• Work task:
Starting at the top of the records, output every line through the one that contains "MLA_Q_LORA = 384", keeping each exactly as it appears.
Entries provided Block Start
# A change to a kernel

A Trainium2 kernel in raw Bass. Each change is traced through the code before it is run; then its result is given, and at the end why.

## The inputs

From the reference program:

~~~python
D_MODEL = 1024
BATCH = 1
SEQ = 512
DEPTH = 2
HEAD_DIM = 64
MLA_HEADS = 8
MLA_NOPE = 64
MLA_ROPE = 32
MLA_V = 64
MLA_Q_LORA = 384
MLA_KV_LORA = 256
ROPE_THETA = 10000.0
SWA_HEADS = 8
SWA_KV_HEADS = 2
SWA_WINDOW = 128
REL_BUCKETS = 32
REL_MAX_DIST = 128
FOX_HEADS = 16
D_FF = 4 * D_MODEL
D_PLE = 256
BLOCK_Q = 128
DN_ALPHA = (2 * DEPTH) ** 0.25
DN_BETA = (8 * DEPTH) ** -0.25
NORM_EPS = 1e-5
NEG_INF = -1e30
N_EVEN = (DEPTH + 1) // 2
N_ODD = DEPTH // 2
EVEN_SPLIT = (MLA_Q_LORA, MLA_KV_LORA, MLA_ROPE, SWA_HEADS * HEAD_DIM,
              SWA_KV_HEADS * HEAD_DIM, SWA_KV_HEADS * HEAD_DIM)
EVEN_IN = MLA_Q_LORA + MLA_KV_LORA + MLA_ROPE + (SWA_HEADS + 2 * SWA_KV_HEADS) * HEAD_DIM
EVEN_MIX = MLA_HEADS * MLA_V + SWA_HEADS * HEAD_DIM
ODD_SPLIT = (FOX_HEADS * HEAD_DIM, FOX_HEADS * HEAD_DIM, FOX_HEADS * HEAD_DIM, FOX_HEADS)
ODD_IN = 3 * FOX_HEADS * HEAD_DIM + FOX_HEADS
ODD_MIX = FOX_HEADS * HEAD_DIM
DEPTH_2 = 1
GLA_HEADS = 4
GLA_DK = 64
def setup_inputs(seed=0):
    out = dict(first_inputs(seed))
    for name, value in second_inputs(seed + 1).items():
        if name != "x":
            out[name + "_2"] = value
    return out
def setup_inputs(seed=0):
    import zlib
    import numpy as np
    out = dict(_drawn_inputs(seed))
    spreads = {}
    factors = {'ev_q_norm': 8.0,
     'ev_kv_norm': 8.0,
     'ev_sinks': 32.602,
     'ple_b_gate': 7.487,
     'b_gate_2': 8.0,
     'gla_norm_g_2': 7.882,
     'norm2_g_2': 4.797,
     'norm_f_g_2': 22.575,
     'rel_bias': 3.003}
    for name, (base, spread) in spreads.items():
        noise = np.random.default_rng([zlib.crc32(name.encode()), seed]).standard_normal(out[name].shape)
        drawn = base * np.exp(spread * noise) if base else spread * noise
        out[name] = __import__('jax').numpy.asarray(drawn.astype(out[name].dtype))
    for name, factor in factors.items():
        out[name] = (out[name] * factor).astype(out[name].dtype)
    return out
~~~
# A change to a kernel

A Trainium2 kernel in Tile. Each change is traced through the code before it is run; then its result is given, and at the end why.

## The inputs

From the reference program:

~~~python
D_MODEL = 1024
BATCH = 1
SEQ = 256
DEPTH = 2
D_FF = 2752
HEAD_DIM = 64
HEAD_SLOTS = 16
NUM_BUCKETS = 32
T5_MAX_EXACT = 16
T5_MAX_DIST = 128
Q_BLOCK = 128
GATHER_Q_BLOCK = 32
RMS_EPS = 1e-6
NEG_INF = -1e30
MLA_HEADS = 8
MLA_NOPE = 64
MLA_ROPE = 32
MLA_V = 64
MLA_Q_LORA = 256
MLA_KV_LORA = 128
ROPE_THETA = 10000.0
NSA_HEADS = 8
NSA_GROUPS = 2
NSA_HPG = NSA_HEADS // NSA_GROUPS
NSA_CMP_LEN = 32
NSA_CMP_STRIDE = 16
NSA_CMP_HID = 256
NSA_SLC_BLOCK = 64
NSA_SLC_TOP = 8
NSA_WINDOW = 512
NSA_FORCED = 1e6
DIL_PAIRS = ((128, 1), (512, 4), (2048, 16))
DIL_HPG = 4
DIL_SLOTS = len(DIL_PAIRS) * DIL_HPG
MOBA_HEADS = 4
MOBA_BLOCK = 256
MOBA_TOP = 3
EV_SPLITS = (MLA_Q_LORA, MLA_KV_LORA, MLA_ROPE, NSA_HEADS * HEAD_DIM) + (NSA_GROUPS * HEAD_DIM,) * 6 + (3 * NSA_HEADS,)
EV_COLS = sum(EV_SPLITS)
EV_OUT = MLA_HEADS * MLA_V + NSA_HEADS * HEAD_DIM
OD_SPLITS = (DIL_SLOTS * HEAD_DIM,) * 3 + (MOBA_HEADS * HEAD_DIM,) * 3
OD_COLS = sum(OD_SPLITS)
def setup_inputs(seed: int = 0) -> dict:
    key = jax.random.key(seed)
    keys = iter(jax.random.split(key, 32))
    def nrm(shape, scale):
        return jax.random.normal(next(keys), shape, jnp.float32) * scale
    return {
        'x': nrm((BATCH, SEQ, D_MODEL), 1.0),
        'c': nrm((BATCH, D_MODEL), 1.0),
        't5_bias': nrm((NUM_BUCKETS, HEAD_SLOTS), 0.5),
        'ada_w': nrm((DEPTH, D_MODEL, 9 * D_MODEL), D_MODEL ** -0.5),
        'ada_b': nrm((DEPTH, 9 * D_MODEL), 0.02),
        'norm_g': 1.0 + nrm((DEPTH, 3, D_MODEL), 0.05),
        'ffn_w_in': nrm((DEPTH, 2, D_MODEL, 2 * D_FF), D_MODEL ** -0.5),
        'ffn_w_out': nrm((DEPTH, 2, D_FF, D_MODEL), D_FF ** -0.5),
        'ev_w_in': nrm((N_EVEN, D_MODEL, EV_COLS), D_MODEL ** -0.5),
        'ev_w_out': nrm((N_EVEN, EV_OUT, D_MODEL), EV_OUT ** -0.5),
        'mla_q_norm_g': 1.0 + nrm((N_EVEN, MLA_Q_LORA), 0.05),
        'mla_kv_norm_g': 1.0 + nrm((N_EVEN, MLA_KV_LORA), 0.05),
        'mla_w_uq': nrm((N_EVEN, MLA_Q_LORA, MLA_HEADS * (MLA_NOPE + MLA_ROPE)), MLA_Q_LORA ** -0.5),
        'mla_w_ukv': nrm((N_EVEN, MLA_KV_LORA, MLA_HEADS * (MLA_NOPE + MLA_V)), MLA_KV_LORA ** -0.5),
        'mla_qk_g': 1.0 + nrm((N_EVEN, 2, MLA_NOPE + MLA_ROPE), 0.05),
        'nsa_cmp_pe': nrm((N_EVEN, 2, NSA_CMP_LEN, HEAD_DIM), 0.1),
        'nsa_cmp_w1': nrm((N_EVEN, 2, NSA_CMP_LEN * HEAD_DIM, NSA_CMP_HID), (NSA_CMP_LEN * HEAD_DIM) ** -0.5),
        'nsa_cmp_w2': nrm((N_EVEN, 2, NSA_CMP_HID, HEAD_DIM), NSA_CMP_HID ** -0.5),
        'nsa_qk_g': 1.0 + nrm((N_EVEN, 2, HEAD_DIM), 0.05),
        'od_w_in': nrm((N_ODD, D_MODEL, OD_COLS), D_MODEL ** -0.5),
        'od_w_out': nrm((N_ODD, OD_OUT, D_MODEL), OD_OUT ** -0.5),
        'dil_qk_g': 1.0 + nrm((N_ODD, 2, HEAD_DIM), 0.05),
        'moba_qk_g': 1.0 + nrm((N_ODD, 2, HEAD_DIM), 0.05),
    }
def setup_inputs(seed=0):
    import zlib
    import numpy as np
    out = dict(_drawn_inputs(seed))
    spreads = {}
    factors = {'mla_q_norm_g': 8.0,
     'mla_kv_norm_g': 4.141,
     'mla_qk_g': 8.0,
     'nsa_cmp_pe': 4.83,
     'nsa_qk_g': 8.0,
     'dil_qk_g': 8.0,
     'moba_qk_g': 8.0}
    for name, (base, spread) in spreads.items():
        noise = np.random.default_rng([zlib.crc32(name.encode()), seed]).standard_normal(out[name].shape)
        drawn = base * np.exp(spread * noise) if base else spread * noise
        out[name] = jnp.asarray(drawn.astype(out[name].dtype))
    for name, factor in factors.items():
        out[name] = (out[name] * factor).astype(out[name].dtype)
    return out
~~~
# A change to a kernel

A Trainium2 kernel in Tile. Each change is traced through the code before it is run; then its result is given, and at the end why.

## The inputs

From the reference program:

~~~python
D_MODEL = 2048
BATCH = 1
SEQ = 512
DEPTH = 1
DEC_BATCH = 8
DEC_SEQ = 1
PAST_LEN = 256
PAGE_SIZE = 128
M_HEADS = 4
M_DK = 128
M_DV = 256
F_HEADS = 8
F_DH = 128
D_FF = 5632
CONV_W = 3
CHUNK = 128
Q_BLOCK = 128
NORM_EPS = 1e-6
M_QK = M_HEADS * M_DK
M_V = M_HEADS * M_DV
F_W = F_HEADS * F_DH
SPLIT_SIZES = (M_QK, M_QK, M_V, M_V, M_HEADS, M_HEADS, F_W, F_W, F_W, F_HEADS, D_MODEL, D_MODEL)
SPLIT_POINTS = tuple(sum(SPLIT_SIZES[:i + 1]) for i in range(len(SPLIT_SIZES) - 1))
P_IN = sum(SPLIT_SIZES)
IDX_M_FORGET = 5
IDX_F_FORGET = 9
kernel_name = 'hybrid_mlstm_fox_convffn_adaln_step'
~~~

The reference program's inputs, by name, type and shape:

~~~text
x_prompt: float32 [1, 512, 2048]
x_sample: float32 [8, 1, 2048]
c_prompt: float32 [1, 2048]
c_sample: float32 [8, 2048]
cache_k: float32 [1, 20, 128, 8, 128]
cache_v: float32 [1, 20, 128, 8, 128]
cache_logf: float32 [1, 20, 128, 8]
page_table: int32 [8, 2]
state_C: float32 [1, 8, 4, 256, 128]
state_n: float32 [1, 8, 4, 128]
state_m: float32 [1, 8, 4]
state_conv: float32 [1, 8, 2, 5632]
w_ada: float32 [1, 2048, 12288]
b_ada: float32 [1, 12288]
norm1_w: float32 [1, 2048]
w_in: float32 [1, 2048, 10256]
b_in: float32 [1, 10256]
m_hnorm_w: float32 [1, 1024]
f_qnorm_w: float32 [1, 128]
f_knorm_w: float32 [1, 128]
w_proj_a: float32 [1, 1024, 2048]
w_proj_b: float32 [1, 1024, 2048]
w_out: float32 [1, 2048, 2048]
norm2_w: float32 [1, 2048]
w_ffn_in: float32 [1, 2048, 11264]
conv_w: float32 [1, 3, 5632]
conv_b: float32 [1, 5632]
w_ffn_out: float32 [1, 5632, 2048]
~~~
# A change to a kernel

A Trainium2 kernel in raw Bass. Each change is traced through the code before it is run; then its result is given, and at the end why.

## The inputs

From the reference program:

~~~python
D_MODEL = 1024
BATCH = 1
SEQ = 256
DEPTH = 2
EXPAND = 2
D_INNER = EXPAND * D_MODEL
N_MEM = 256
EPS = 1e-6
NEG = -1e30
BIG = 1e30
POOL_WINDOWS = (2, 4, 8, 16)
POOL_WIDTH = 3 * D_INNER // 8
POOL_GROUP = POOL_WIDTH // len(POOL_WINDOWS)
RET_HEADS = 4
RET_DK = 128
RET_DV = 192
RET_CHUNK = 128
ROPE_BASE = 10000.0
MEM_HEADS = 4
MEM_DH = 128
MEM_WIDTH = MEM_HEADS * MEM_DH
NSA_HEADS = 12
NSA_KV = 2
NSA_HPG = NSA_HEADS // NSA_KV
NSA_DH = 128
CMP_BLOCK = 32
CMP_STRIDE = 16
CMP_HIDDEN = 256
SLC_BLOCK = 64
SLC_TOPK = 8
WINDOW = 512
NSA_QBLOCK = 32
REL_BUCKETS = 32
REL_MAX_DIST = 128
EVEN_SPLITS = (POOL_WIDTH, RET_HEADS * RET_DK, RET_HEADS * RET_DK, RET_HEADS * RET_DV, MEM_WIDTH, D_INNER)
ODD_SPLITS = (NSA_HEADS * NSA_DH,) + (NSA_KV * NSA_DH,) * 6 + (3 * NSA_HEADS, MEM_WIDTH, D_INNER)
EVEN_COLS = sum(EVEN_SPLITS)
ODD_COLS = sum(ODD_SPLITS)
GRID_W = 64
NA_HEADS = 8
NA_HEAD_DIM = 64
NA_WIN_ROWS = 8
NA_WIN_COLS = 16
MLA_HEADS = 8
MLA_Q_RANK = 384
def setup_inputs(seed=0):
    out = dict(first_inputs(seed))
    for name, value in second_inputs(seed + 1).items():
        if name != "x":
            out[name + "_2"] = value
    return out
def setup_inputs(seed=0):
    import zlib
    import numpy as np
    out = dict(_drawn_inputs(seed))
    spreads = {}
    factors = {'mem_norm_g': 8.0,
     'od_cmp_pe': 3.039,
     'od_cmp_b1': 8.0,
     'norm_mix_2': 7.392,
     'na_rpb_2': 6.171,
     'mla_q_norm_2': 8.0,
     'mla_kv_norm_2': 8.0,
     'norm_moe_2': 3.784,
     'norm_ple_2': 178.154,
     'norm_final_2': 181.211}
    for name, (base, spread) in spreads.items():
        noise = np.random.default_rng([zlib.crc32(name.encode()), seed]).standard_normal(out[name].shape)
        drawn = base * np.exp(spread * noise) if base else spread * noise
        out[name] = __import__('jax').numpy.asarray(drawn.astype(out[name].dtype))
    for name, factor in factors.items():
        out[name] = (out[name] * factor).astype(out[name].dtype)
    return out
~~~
Entries provided Block End
• Completed exercise:
# A change to a kernel

A Trainium2 kernel in raw Bass. Each change is traced through the code before it is run; then its result is given, and at the end why.

## The inputs

From the reference program:

~~~python
D_MODEL = 1024
BATCH = 1
SEQ = 512
DEPTH = 2
HEAD_DIM = 64
MLA_HEADS = 8
MLA_NOPE = 64
MLA_ROPE = 32
MLA_V = 64
MLA_Q_LORA = 384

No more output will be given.